EXERCISE INSTRUCTIONS: Start at the line below containing "copies bank 6" and stop at the line containing "a new order.". Repeat every line of that stretch exactly, and nothing outside it.

BEGIN RECORDS FOR THE EXERCISE

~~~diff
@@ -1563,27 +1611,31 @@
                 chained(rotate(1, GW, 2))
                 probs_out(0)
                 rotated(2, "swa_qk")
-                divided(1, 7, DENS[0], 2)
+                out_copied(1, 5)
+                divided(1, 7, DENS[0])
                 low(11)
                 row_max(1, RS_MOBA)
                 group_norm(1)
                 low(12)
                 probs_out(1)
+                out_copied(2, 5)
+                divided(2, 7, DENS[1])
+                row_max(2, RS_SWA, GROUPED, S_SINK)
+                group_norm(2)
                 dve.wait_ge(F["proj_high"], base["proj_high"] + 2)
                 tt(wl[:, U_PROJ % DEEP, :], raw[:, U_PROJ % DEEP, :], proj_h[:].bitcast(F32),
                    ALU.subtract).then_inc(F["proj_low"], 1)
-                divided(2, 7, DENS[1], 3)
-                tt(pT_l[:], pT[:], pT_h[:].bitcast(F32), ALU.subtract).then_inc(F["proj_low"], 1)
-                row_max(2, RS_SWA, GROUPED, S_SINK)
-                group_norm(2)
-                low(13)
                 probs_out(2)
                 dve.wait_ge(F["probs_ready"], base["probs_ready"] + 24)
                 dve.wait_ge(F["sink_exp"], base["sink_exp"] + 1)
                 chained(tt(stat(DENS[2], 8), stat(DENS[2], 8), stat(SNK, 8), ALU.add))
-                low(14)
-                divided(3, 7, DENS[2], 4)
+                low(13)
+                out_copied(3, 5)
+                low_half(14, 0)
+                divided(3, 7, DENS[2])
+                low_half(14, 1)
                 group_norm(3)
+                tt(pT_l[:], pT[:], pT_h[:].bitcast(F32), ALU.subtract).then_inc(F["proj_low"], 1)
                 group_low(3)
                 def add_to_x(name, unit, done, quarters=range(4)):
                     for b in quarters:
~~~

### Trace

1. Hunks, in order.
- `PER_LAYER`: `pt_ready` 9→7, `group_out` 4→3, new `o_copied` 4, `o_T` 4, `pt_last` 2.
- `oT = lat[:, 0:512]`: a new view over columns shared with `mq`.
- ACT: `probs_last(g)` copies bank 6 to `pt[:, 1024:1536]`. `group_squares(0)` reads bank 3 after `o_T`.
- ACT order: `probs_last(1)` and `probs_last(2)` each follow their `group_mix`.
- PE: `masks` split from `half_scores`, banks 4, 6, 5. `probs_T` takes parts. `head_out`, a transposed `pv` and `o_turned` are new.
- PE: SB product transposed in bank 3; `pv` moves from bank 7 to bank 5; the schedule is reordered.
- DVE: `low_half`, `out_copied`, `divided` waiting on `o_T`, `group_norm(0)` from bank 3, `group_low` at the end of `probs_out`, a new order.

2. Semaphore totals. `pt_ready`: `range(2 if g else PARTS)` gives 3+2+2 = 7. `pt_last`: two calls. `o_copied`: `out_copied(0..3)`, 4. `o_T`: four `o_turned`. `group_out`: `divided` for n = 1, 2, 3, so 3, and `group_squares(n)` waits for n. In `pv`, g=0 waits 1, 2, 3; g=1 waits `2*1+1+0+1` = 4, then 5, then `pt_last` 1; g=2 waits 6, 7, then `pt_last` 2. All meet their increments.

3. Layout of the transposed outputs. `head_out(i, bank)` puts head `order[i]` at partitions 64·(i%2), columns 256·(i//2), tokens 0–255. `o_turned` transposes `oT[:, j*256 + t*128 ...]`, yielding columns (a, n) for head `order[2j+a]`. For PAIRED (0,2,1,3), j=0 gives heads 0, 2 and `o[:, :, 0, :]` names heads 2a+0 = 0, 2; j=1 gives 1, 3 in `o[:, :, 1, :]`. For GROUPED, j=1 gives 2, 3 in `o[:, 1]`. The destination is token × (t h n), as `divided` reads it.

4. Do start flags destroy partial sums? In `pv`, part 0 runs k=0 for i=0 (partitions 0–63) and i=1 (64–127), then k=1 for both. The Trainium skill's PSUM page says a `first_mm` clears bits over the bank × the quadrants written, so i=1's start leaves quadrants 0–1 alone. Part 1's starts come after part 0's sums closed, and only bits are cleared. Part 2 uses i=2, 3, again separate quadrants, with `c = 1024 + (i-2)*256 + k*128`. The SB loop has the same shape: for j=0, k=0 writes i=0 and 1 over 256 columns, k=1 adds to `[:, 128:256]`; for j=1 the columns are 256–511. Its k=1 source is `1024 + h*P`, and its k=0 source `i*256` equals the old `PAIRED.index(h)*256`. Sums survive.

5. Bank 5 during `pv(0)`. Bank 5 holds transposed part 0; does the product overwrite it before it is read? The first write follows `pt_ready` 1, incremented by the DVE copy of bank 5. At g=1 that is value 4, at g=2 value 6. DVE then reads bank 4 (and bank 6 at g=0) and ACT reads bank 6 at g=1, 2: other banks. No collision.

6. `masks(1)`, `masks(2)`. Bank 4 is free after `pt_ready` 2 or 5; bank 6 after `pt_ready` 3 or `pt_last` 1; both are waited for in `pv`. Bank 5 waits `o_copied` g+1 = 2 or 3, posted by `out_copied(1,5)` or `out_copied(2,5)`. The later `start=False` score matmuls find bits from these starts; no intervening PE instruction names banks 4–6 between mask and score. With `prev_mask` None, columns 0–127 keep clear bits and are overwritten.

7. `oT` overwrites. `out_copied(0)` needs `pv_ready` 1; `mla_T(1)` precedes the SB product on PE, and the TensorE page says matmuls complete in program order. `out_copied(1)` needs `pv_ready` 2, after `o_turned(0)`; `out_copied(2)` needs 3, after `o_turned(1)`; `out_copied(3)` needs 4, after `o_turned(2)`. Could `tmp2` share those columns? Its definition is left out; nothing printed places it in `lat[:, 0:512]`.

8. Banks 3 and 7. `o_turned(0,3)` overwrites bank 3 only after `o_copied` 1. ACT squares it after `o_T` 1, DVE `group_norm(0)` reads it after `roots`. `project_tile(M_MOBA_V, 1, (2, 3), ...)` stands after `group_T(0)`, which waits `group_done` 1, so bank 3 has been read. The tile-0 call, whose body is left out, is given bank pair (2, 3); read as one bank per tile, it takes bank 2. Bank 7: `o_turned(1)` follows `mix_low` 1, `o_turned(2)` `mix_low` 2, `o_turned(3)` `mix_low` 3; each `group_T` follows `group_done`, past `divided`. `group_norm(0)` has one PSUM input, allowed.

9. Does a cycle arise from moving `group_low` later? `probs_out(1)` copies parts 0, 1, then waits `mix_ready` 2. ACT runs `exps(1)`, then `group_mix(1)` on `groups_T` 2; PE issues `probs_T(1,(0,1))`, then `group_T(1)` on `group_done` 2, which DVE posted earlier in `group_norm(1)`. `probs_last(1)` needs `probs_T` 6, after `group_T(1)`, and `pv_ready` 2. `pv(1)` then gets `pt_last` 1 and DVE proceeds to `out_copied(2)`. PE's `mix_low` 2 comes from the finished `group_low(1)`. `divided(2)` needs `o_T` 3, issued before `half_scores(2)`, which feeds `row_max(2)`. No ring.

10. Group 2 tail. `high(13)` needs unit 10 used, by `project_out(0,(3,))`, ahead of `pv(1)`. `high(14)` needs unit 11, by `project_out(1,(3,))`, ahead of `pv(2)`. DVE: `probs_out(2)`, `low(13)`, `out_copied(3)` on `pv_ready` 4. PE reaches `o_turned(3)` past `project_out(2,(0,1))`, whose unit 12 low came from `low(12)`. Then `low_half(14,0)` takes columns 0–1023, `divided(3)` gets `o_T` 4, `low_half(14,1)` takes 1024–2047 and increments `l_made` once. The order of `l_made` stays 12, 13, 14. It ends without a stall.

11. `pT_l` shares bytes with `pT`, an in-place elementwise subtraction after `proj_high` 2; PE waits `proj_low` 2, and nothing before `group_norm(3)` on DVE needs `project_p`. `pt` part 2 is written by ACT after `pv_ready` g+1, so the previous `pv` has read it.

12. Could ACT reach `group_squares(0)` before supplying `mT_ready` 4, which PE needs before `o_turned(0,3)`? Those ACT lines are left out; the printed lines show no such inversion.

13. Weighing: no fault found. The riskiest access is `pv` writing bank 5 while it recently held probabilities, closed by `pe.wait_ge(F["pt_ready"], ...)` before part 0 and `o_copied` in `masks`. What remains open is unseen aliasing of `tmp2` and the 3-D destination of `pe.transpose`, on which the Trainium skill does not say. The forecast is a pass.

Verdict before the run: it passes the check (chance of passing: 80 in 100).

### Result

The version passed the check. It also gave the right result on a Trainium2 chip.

END RECORDS FOR THE EXERCISE

YOUR SOLUTION:
- ACT: `probs_last(g)` copies bank 6 to `pt[:, 1024:1536]`. `group_squares(0)` reads bank 3 after `o_T`.
- ACT order: `probs_last(1)` and `probs_last(2)` each follow their `group_mix`.
- PE: `masks` split from `half_scores`, banks 4, 6, 5. `probs_T` takes parts. `head_out`, a transposed `pv` and `o_turned` are new.
- PE: SB product transposed in bank 3; `pv` moves from bank 7 to bank 5; the schedule is reordered.
- DVE: `low_half`, `out_copied`, `divided` waiting on `o_T`, `group_norm(0)` from bank 3, `group_low` at the end of `probs_out`, a new order.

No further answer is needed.